◆ What to work on: When you reach the line containing "8·384·4 = 12288" in the records below, start copying exactly, and stop once you have copied the line containing "gets new hook".

◆ Available data:
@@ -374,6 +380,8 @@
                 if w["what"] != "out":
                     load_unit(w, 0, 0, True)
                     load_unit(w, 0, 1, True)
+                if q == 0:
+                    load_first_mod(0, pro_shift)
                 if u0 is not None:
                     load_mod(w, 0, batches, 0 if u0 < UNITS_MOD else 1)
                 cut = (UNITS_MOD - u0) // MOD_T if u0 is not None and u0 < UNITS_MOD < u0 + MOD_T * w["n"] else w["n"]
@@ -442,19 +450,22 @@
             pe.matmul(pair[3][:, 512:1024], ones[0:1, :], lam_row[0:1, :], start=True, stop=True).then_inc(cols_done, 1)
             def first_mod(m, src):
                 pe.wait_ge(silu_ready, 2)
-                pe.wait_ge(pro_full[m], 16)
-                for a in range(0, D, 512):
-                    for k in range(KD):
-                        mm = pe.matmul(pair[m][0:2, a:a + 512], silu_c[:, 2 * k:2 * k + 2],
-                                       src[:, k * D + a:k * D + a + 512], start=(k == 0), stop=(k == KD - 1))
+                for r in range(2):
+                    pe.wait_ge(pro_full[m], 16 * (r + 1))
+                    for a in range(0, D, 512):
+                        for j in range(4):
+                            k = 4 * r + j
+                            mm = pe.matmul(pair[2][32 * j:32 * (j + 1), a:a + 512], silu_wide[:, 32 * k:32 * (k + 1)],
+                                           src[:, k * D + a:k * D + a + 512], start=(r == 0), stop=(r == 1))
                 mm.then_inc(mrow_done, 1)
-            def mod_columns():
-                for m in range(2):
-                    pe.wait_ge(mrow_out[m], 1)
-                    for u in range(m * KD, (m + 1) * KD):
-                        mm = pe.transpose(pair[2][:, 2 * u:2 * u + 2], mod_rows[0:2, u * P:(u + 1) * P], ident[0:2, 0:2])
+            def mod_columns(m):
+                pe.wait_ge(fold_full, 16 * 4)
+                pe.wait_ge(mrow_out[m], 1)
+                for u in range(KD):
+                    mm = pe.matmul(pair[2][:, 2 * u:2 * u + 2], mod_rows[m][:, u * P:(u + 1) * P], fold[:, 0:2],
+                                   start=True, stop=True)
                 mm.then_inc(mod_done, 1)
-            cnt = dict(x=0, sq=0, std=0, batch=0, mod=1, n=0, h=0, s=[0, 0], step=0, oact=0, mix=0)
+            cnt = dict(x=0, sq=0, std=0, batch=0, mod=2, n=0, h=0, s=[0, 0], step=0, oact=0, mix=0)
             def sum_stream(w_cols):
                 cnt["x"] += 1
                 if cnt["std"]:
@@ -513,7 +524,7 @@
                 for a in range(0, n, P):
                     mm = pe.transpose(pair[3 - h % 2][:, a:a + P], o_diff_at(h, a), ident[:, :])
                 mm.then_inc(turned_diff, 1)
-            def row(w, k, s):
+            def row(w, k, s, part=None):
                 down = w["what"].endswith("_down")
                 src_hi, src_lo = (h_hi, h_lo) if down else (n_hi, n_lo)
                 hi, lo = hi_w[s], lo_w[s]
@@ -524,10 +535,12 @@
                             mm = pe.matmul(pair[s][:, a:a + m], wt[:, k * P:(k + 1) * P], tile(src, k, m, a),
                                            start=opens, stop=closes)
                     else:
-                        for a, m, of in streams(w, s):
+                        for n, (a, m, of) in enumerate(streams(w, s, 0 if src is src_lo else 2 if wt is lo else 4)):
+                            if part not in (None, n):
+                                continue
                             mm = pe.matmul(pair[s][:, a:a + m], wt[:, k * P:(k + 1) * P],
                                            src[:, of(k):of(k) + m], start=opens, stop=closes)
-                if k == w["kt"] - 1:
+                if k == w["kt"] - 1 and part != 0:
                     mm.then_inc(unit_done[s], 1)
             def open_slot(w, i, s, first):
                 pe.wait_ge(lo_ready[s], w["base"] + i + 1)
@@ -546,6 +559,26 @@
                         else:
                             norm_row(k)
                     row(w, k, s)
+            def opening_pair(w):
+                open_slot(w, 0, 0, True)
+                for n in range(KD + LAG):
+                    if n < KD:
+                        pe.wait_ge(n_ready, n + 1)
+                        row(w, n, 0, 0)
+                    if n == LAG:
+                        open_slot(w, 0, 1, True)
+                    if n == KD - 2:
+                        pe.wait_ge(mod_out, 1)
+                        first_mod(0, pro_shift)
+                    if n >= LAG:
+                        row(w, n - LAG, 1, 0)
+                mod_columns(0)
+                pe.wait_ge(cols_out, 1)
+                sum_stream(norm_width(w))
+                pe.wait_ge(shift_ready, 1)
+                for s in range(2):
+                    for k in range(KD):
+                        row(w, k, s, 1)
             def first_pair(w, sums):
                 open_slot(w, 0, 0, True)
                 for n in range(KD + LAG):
* * *
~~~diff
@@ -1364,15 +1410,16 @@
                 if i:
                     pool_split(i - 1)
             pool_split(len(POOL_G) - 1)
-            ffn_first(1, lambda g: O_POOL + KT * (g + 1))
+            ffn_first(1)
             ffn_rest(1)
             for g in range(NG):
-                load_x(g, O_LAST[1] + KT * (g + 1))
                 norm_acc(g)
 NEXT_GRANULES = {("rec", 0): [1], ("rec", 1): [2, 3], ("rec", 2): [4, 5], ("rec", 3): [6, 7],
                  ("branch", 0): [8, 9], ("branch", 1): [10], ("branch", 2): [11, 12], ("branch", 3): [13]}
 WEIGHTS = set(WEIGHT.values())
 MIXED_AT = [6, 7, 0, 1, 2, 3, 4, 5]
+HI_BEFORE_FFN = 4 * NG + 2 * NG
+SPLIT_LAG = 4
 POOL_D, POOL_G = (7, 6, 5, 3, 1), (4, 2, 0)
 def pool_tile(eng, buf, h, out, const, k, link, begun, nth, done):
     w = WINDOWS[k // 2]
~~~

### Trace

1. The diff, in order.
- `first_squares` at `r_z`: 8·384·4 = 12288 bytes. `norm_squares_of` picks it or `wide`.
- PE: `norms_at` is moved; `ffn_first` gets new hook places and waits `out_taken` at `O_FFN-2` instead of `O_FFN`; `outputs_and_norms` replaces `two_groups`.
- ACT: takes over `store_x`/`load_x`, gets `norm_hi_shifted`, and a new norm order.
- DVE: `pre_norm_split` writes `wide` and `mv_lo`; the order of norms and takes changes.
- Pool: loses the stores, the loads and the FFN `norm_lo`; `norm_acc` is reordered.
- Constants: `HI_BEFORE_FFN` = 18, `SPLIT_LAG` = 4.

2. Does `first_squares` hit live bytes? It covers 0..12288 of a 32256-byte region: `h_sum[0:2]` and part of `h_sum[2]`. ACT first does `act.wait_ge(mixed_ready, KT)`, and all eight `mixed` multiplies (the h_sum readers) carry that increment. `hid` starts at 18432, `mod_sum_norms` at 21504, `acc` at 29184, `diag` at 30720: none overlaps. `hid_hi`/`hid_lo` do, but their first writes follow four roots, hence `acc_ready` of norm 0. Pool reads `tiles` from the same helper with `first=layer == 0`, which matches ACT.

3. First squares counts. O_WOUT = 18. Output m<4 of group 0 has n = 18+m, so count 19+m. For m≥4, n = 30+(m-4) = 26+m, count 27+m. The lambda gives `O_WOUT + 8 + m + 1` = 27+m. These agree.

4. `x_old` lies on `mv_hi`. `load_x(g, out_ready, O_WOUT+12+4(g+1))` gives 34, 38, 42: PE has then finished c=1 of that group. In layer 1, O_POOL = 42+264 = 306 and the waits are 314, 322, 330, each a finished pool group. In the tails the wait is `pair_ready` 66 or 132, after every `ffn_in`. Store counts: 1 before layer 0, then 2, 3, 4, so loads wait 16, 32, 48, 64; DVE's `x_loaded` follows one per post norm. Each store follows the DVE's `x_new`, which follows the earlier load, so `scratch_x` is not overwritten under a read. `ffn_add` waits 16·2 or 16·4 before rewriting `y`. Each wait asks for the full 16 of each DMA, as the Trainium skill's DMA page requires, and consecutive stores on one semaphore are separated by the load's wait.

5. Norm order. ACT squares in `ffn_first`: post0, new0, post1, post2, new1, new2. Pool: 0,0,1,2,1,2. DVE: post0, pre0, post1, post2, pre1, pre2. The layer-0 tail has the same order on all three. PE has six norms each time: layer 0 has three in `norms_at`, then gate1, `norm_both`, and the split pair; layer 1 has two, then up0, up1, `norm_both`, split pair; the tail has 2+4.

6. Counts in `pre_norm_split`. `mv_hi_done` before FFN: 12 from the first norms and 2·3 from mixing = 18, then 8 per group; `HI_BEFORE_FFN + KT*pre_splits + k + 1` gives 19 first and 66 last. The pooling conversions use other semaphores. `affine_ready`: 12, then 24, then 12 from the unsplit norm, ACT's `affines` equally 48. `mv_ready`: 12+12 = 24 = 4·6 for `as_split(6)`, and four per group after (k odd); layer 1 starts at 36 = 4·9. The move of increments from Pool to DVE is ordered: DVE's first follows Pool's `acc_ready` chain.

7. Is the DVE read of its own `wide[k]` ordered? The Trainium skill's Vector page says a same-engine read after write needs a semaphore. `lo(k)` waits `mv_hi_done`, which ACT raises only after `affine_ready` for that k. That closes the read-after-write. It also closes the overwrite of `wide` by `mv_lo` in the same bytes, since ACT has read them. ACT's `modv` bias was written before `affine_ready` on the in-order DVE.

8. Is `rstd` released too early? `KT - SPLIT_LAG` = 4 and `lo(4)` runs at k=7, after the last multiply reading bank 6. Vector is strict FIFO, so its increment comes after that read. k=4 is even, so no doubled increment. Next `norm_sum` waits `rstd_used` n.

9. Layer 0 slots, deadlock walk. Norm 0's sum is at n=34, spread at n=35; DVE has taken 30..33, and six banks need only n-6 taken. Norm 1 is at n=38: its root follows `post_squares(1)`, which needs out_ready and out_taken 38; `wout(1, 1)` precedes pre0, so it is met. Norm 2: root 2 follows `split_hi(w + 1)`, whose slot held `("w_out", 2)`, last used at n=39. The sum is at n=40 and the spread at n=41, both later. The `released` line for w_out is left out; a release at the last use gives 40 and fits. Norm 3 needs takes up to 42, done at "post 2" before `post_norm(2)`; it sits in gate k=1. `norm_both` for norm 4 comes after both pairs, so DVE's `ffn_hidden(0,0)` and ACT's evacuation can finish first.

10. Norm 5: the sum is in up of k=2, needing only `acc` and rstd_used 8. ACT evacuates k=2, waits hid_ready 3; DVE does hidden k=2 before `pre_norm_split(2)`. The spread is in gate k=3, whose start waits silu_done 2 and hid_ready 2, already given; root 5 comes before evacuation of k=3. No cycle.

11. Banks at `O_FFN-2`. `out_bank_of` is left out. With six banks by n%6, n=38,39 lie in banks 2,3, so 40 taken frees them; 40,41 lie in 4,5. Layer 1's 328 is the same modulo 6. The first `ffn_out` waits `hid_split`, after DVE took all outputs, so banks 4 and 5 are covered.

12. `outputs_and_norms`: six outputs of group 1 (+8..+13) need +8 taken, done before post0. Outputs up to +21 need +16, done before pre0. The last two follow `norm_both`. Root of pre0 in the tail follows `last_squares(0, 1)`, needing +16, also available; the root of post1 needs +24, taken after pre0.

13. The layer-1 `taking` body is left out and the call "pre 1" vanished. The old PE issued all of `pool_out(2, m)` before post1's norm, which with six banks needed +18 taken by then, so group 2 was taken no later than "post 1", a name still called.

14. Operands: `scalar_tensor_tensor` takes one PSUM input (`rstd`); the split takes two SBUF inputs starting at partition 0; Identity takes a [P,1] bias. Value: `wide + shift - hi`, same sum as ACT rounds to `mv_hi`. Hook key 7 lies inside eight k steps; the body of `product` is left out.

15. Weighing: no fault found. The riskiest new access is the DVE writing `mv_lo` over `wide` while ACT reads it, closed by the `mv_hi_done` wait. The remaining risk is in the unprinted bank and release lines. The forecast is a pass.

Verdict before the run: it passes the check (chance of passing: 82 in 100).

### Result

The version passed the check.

◆ Written response:
- `first_squares` at `r_z`: 8·384·4 = 12288 bytes. `norm_squares_of` picks it or `wide`.
- PE: `norms_at` is moved; `ffn_first` gets new hook places and waits `out_taken` at `O_FFN-2` instead of `O_FFN`; `outputs_and_norms` replaces `two_groups`.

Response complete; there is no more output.